Task prompt
Copy out, from the data, each line containing the string "projection".

_ _ _ _ _

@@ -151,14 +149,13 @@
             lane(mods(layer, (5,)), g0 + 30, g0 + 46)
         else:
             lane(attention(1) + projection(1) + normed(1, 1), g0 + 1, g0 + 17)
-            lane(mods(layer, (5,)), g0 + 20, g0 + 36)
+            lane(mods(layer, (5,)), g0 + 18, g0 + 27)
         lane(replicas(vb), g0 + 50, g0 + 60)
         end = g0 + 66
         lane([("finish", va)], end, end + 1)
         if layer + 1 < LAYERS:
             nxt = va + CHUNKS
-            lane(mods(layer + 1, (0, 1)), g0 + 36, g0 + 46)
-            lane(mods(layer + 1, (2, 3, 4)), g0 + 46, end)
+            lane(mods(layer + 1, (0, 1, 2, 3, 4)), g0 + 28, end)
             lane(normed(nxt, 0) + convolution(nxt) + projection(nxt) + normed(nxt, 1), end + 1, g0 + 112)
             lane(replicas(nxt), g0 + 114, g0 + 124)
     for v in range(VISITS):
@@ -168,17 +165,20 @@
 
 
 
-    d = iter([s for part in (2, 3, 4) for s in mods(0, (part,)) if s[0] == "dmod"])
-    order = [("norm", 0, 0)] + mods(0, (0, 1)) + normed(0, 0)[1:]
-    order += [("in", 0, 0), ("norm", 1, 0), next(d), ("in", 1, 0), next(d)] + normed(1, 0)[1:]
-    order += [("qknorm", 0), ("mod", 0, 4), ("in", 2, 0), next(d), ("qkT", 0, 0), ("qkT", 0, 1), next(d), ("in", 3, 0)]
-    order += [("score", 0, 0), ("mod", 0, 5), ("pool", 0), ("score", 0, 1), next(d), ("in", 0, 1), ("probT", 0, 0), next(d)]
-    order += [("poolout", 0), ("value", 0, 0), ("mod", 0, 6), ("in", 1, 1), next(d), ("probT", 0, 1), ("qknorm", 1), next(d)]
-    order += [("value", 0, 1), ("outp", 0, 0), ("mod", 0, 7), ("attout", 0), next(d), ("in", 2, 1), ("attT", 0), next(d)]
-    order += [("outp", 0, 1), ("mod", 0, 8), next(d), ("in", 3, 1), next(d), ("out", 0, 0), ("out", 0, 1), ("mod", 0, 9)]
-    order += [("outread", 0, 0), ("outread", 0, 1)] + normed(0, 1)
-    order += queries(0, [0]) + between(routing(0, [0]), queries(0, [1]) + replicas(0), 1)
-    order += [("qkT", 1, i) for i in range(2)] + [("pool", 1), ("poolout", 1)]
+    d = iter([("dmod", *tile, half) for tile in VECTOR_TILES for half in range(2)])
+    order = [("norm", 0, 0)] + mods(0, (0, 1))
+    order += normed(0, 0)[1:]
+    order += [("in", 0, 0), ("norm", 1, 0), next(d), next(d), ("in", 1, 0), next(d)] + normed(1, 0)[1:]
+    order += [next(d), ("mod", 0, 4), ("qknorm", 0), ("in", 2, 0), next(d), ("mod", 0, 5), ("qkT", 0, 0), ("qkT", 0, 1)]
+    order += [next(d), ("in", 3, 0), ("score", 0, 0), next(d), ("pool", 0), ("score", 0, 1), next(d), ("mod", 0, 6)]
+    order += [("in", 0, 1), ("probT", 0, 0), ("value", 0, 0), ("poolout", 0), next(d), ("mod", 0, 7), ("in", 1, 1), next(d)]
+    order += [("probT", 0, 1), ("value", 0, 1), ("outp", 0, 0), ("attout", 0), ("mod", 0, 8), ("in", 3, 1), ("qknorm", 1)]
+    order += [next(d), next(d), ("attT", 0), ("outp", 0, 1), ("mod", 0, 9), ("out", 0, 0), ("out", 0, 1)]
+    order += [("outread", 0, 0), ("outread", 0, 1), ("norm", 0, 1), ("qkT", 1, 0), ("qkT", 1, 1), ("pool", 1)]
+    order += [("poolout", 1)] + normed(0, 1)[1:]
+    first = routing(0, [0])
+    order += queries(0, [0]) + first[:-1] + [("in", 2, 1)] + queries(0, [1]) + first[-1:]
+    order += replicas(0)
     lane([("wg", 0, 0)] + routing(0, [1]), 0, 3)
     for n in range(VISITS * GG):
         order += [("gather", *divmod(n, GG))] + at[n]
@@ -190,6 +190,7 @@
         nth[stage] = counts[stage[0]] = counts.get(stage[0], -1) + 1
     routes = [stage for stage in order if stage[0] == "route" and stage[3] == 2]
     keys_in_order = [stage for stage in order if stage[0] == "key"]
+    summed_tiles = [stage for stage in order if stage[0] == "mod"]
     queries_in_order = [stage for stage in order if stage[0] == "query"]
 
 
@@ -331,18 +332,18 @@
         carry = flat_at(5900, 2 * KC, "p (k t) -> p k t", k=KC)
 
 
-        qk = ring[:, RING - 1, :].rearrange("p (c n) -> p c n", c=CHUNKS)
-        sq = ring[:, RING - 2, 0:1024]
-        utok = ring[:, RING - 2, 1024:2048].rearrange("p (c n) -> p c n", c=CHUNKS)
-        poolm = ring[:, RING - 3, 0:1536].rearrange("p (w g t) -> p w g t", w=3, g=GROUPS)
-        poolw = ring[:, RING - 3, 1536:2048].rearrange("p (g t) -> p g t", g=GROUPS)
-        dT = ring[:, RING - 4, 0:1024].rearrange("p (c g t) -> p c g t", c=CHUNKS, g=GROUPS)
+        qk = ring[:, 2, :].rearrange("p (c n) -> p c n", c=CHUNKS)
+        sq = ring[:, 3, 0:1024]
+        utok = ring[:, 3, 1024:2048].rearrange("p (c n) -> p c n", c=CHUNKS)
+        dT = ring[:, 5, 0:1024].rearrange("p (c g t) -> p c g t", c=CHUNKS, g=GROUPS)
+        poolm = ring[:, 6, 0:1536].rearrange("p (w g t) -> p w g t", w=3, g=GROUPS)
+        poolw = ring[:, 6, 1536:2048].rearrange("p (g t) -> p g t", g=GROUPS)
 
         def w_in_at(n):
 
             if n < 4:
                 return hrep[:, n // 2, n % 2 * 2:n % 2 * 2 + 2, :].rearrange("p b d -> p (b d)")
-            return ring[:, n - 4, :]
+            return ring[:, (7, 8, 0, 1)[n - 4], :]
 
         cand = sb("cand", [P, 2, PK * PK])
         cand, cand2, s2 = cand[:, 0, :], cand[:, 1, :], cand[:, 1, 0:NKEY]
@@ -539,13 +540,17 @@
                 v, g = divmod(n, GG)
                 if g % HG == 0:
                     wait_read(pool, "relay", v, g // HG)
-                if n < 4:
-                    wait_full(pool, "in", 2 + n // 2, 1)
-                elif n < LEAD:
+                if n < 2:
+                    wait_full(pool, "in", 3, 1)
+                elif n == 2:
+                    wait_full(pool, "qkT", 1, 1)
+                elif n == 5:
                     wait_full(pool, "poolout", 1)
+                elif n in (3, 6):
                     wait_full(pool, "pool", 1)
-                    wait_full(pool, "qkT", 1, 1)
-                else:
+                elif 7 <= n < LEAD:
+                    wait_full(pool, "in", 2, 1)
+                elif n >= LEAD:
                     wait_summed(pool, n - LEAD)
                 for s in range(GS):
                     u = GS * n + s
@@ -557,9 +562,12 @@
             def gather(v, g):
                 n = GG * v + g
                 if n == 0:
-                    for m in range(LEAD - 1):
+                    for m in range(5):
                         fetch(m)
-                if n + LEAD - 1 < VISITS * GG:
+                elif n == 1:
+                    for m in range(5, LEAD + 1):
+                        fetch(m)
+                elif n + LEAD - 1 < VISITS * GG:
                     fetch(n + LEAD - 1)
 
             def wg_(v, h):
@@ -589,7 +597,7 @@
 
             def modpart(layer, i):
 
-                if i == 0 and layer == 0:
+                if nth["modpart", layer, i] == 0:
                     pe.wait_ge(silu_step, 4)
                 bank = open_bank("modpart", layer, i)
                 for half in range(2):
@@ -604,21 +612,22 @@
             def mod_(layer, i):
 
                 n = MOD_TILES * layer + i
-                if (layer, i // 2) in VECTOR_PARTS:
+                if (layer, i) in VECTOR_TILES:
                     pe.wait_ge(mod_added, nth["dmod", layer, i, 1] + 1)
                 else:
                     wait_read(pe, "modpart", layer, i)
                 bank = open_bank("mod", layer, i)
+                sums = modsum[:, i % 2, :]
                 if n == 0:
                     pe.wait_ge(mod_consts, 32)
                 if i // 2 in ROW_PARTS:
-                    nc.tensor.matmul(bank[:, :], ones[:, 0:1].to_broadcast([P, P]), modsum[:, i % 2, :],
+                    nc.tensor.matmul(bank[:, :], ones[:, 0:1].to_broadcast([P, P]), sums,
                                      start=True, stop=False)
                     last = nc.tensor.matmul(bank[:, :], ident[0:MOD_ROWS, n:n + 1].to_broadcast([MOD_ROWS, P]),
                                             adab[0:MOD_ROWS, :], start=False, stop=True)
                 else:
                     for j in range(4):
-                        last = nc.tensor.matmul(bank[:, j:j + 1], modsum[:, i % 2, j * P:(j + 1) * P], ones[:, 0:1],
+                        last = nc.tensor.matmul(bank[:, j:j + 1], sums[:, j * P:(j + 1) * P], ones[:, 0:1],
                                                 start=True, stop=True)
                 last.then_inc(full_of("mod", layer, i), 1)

_ _ _ _ _

Your solution
             lane(attention(1) + projection(1) + normed(1, 1), g0 + 1, g0 + 17)
             lane(normed(nxt, 0) + convolution(nxt) + projection(nxt) + normed(nxt, 1), end + 1, g0 + 112)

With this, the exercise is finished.